▸ **TASK PROMPT**:
Write out, without any change, the lines in the material below that run from the line with "POOL_GROUPS = len(POOL_WINDOWS)" through the line with "N_POOL_LAYERS = len(range(0, DEPTH, N_MIXERS))", both included.

▸ **DATA RECORDS**:

☆ ☆ ☆ ☆ ☆

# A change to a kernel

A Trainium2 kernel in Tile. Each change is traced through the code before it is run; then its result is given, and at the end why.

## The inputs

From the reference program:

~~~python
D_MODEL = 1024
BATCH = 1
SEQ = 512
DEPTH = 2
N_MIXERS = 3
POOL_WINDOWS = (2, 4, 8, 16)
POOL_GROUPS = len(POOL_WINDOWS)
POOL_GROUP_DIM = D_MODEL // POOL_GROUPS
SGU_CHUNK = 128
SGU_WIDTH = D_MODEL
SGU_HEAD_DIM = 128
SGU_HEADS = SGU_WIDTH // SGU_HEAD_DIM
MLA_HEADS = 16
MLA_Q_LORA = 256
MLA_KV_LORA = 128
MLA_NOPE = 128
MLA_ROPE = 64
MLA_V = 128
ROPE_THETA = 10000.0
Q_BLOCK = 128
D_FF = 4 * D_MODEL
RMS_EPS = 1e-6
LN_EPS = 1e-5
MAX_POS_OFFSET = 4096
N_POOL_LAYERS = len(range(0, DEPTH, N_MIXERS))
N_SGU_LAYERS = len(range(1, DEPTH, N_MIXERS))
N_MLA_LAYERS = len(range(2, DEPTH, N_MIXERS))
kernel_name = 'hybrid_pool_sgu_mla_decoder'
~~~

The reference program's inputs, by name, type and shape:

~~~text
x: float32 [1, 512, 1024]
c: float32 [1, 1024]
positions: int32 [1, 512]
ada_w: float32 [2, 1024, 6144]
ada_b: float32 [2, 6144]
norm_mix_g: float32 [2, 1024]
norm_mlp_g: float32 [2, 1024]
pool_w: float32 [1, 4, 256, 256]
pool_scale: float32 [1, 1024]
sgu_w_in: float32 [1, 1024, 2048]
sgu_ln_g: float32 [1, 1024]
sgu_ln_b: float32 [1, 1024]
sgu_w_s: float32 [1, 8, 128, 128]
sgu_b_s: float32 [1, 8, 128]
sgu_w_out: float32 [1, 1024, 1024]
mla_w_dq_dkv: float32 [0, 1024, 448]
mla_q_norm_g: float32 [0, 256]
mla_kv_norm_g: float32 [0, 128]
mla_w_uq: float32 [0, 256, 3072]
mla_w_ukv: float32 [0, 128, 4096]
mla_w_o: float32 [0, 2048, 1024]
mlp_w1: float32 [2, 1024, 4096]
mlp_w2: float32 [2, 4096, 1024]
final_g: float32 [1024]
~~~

☆ ☆ ☆ ☆ ☆

▸ **TASK RESULT**:
POOL_GROUPS = len(POOL_WINDOWS)
POOL_GROUP_DIM = D_MODEL // POOL_GROUPS
SGU_CHUNK = 128
SGU_WIDTH = D_MODEL
SGU_HEAD_DIM = 128
SGU_HEADS = SGU_WIDTH // SGU_HEAD_DIM
MLA_HEADS = 16
MLA_Q_LORA = 256
MLA_KV_LORA = 128
MLA_NOPE = 128
MLA_ROPE = 64
MLA_V = 128
ROPE_THETA = 10000.0
Q_BLOCK = 128
D_FF = 4 * D_MODEL
RMS_EPS = 1e-6
LN_EPS = 1e-5
MAX_POS_OFFSET = 4096
N_POOL_LAYERS = len(range(0, DEPTH, N_MIXERS))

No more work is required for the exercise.